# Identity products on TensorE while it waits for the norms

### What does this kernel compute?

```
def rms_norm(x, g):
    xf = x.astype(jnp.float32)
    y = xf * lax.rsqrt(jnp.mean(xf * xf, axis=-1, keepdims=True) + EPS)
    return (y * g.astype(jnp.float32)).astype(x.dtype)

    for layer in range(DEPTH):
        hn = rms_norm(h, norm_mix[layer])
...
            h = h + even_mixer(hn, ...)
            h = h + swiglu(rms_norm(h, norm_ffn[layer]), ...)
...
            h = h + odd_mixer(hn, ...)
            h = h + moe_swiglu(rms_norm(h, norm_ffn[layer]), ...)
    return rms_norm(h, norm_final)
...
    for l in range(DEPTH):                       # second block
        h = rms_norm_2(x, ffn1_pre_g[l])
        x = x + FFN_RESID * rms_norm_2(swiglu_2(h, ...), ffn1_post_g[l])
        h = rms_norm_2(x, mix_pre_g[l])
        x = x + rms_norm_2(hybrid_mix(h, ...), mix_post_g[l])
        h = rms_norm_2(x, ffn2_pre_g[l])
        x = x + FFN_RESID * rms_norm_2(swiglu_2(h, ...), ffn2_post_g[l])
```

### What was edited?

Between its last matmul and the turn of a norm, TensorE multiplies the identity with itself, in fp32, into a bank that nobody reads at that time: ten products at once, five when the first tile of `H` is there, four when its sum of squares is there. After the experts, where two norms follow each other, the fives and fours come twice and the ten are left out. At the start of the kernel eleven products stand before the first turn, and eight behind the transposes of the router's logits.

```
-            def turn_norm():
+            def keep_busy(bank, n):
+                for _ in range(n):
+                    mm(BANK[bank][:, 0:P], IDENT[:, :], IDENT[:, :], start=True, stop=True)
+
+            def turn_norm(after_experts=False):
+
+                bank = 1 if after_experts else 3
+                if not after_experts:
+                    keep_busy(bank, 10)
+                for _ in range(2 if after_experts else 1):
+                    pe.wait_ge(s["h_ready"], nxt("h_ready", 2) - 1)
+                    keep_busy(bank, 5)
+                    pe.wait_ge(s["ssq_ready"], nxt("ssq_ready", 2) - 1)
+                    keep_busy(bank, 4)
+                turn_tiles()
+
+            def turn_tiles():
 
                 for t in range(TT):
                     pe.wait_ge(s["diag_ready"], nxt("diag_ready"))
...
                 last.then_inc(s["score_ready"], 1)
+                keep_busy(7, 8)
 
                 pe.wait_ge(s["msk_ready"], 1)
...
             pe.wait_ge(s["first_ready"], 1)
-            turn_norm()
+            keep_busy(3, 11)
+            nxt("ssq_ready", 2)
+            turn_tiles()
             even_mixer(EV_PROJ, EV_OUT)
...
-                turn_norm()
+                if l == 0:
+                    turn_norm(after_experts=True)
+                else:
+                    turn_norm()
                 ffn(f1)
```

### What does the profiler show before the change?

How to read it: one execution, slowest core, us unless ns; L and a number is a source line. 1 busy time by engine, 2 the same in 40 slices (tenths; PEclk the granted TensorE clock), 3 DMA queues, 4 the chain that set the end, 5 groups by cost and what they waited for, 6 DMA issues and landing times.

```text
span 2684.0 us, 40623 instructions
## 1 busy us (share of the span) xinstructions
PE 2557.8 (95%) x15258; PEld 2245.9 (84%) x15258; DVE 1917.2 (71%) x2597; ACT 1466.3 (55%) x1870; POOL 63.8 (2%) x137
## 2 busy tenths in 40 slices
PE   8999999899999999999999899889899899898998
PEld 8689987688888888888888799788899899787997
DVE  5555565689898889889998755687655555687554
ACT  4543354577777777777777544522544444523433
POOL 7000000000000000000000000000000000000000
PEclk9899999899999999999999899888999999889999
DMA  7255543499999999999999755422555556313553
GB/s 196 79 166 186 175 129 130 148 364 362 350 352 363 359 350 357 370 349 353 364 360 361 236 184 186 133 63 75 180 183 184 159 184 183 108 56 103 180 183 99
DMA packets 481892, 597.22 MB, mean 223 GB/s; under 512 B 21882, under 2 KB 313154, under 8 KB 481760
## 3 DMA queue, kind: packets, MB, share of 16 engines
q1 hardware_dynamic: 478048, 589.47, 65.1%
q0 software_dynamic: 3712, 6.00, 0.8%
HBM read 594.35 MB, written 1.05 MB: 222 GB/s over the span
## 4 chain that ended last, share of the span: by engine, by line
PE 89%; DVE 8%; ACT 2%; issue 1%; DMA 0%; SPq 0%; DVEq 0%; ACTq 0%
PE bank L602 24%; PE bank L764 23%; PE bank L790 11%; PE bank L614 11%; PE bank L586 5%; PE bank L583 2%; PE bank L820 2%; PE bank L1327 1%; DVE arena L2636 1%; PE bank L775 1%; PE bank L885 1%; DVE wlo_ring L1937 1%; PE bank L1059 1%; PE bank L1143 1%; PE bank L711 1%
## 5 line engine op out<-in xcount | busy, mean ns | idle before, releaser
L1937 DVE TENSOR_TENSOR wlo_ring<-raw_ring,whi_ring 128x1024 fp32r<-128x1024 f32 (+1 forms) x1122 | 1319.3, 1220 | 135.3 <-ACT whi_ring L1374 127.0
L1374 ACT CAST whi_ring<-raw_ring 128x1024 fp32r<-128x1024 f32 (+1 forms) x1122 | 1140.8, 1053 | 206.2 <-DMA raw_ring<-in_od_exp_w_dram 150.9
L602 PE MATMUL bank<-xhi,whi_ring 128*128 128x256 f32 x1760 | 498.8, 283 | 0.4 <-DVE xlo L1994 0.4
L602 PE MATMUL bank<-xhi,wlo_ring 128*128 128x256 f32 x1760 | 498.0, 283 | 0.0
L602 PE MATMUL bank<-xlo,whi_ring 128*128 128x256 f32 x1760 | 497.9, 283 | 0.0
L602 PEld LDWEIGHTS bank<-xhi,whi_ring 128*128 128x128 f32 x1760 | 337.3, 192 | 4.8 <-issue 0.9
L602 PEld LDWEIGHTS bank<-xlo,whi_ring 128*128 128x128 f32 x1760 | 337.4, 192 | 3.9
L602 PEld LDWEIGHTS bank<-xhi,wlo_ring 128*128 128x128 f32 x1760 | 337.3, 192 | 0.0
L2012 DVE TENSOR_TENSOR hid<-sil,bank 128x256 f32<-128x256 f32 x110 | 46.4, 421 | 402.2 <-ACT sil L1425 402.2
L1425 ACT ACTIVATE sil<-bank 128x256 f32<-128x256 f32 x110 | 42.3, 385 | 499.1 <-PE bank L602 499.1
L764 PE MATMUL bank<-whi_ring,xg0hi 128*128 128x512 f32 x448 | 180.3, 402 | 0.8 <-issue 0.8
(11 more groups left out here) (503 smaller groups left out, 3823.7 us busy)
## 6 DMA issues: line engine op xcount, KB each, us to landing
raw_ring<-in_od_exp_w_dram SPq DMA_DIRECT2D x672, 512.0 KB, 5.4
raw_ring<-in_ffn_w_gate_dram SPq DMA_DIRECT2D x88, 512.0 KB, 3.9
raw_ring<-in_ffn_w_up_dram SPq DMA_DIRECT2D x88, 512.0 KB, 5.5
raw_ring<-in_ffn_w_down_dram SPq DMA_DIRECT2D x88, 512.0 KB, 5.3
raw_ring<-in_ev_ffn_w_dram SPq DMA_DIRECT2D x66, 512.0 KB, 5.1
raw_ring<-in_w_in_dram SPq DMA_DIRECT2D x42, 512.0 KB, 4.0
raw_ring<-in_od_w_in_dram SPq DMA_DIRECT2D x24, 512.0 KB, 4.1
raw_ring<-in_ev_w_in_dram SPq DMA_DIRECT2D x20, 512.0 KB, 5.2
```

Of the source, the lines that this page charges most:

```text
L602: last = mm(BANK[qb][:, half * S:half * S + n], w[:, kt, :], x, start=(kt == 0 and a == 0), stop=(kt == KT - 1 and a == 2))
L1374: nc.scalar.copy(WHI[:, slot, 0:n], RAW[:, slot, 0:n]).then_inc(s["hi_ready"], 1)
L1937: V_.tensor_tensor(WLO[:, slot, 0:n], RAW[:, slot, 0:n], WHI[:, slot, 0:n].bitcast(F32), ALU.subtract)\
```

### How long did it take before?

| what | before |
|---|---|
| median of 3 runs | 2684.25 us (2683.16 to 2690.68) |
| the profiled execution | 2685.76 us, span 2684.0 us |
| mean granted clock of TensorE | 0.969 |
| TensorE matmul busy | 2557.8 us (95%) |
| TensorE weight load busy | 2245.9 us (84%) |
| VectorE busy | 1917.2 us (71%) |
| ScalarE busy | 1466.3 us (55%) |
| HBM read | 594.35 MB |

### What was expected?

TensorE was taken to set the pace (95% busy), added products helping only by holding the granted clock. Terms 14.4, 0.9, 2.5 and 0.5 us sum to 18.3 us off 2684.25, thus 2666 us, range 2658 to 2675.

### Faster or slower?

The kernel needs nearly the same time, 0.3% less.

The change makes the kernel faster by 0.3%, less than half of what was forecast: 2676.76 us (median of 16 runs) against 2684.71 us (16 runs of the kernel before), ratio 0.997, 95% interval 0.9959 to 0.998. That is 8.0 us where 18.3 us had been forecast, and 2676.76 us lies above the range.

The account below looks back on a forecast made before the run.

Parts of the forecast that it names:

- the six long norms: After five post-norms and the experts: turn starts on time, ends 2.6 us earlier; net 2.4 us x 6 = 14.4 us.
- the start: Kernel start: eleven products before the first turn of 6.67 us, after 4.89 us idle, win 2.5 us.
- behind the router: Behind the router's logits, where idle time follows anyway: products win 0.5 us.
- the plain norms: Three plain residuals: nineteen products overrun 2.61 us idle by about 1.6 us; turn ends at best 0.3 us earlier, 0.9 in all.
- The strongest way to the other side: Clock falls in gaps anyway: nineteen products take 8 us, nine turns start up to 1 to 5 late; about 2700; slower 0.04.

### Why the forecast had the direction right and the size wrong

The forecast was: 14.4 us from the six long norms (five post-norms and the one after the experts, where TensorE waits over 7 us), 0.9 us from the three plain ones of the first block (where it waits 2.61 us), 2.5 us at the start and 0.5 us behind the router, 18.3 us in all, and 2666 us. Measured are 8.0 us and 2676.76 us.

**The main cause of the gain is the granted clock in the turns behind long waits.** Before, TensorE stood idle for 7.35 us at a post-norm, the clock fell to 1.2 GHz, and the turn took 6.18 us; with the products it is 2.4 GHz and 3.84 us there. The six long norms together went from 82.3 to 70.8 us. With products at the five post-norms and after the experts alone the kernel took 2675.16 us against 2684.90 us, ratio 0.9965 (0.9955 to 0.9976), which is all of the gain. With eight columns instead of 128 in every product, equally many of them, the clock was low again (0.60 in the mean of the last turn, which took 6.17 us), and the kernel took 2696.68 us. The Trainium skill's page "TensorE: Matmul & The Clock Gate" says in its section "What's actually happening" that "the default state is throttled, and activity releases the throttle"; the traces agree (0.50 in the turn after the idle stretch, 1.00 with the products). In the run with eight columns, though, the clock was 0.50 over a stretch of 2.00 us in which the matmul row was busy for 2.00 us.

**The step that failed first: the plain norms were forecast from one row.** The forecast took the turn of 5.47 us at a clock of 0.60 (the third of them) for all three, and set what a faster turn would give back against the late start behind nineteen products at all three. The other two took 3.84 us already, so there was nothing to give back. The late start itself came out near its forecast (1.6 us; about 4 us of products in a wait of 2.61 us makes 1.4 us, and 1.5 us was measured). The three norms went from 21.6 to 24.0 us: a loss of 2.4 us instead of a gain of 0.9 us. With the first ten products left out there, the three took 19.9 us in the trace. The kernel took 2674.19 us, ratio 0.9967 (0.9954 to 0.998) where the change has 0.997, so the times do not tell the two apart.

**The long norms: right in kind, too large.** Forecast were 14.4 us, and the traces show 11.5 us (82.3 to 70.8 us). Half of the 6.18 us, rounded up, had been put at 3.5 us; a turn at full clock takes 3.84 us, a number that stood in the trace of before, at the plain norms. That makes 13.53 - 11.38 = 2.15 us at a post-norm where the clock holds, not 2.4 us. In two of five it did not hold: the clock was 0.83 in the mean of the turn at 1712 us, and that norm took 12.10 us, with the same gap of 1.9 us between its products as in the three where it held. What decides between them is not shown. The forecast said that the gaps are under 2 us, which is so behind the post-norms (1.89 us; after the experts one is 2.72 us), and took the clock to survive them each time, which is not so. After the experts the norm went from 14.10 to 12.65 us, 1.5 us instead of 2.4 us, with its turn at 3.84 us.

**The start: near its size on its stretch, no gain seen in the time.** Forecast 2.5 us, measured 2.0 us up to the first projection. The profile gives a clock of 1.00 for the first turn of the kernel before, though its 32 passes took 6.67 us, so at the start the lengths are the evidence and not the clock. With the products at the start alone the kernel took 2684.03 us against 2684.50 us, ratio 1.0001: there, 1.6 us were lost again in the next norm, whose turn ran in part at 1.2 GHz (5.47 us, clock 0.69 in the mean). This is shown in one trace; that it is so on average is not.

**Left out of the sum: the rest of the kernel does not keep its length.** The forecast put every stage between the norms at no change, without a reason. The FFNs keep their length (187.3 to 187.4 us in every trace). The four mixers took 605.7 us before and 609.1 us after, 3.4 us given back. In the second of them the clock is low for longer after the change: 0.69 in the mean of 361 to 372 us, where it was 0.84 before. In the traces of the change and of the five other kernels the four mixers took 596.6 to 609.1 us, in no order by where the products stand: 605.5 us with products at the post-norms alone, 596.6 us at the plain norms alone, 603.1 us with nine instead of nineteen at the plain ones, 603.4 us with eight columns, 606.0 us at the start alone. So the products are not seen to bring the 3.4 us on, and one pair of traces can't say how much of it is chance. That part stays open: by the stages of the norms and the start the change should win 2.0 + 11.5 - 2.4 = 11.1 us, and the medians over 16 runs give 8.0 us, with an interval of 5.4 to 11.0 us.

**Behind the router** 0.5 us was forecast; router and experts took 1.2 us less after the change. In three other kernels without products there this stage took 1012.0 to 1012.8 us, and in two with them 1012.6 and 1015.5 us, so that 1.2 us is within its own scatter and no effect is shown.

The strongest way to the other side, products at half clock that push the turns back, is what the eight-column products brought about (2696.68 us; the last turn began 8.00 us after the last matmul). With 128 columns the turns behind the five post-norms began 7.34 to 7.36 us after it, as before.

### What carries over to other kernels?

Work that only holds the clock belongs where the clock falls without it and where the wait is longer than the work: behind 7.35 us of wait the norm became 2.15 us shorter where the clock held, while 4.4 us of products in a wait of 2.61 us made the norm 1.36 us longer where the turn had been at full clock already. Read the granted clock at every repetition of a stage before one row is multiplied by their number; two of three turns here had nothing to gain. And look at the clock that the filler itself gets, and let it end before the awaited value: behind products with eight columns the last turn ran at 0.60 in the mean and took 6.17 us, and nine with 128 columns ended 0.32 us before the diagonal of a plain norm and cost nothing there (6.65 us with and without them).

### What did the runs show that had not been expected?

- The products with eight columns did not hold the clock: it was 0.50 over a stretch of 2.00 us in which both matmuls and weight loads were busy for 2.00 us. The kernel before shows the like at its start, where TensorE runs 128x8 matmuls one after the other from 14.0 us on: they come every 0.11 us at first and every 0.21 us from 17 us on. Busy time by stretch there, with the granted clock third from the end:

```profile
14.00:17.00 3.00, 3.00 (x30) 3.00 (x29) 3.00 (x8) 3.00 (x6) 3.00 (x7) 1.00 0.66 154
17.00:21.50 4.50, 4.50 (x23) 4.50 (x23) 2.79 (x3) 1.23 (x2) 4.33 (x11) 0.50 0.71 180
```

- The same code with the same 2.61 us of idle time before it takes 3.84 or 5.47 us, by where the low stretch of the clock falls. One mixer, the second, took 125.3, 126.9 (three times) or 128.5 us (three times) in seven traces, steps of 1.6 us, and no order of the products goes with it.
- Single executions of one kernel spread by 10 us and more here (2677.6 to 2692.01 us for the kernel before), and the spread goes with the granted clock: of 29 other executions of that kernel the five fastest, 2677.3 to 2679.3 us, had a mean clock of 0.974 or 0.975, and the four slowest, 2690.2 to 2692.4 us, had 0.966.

+ + + + + + +

_Exercise prompt_. Among the records, find all lines that include the string "ends" and return them.

_Answer space_.
- the six long norms: After five post-norms and the experts: turn starts on time, ends 2.6 us earlier; net 2.4 us x 6 = 14.4 us.
- the plain norms: Three plain residuals: nineteen products overrun 2.61 us idle by about 1.6 us; turn ends at best 0.3 us earlier, 0.9 in all.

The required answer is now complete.